DATASET ENTRIES:
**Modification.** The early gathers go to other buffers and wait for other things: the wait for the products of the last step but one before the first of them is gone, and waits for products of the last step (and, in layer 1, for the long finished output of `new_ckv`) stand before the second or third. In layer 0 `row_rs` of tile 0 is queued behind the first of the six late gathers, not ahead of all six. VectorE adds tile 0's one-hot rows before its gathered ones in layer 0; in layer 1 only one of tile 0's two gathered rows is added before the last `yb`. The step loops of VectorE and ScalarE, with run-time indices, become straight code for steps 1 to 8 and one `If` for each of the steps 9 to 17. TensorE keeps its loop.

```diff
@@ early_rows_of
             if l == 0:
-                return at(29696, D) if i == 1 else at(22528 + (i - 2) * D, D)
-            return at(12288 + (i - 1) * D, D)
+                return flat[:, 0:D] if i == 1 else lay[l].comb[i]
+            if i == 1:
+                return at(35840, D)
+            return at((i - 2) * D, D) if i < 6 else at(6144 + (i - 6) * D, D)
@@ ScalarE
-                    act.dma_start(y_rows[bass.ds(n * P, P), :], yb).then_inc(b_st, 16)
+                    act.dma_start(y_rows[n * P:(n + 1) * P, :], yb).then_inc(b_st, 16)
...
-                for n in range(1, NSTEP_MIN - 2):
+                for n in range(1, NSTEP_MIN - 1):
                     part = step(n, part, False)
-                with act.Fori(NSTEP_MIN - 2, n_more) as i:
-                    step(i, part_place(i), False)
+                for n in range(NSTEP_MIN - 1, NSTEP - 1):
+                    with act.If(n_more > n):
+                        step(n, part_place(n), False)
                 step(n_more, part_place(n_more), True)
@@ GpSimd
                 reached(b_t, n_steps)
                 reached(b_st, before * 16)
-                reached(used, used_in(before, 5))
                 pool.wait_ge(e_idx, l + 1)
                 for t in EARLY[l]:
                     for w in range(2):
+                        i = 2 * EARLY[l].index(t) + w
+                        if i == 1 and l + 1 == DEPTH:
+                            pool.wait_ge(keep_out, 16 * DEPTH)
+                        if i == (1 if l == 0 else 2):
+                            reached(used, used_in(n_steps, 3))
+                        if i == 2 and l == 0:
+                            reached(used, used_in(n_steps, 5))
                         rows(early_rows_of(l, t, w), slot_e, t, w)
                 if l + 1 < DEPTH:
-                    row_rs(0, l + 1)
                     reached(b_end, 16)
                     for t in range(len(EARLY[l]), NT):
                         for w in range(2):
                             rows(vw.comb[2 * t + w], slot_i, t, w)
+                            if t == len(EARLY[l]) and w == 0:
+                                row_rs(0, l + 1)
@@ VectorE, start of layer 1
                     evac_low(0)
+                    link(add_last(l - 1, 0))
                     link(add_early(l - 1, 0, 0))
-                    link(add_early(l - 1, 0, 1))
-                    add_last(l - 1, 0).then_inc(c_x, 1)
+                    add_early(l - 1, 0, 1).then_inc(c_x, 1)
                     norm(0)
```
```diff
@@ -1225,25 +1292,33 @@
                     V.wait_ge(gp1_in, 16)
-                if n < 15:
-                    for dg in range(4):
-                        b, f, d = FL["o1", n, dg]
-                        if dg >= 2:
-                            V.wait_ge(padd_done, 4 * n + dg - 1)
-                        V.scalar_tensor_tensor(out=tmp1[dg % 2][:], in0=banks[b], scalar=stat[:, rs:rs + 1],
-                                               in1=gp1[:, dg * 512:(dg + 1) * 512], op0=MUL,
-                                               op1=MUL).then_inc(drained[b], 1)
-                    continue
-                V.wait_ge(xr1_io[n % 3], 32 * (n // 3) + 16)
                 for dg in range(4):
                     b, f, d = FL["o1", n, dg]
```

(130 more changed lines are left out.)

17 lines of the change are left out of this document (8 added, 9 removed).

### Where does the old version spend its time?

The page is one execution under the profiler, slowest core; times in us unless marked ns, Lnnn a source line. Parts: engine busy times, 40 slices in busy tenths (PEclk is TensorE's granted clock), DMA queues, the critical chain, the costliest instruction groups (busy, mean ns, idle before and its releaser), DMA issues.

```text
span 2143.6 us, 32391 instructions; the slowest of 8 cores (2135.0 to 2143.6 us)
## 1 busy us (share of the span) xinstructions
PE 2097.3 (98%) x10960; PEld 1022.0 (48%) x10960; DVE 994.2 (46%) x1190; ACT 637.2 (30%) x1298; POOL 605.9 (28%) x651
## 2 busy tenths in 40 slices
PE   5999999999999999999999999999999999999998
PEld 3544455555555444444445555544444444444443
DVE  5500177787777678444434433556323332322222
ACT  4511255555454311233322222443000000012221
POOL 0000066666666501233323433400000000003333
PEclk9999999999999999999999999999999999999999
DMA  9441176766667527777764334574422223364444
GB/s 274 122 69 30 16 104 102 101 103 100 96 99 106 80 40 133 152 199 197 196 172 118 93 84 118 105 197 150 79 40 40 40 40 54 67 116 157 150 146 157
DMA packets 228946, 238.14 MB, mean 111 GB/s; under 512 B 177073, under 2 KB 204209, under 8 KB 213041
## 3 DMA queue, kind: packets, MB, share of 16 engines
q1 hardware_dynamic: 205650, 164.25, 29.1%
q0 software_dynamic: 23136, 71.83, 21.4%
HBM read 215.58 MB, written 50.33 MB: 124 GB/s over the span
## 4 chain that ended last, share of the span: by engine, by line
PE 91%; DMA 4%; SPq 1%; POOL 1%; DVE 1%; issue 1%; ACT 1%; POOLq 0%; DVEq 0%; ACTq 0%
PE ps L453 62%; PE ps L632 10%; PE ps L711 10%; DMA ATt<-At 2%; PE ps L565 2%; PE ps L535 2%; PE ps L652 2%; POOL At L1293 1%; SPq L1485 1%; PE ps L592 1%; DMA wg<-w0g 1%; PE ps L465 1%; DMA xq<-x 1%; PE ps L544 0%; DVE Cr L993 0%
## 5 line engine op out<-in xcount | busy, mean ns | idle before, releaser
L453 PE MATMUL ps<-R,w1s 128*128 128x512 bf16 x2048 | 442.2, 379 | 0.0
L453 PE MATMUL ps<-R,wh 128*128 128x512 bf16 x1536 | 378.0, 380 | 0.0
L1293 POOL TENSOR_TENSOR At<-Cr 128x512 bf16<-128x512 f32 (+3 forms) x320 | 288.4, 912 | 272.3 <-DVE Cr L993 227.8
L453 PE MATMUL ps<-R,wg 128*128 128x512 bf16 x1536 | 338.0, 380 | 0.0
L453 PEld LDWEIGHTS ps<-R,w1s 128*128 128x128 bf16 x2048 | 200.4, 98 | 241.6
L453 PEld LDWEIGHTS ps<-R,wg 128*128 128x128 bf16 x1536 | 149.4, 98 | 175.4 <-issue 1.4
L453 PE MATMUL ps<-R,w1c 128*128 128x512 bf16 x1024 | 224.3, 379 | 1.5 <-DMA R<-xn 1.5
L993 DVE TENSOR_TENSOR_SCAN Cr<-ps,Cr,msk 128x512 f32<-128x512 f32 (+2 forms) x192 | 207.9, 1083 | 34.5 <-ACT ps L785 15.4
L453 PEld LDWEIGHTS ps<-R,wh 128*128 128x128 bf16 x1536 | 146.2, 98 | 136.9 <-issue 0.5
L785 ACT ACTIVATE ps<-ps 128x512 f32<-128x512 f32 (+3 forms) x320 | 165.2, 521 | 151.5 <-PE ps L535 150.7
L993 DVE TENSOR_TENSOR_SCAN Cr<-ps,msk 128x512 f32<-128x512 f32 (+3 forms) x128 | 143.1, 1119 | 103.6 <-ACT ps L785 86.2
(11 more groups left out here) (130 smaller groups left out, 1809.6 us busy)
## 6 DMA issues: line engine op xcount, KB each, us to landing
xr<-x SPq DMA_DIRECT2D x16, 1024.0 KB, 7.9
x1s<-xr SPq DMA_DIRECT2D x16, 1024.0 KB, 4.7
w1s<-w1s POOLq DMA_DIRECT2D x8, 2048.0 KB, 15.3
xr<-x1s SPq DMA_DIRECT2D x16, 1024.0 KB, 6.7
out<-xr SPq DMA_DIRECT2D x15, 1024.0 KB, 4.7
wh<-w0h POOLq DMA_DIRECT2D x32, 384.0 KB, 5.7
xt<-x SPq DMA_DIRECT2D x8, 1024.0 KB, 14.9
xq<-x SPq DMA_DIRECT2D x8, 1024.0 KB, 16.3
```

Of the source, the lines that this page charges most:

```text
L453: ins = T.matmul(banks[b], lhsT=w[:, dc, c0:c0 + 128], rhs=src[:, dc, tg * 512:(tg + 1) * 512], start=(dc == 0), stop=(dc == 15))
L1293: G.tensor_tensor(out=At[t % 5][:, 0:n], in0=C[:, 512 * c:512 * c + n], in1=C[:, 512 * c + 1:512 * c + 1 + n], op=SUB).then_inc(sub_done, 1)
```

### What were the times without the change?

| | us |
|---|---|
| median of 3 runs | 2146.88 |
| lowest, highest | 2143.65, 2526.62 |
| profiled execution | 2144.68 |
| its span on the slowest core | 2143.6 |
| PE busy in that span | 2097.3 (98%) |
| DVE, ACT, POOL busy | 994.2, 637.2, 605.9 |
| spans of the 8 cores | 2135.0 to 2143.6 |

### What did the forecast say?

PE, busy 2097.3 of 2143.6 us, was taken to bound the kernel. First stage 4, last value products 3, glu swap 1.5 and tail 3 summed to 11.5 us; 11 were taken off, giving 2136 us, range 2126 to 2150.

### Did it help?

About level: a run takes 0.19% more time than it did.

WORK TASK: Copy every line where the word "xcount" is present in the entries above.

WRITTEN ANSWER:
## 5 line engine op out<-in xcount | busy, mean ns | idle before, releaser
## 6 DMA issues: line engine op xcount, KB each, us to landing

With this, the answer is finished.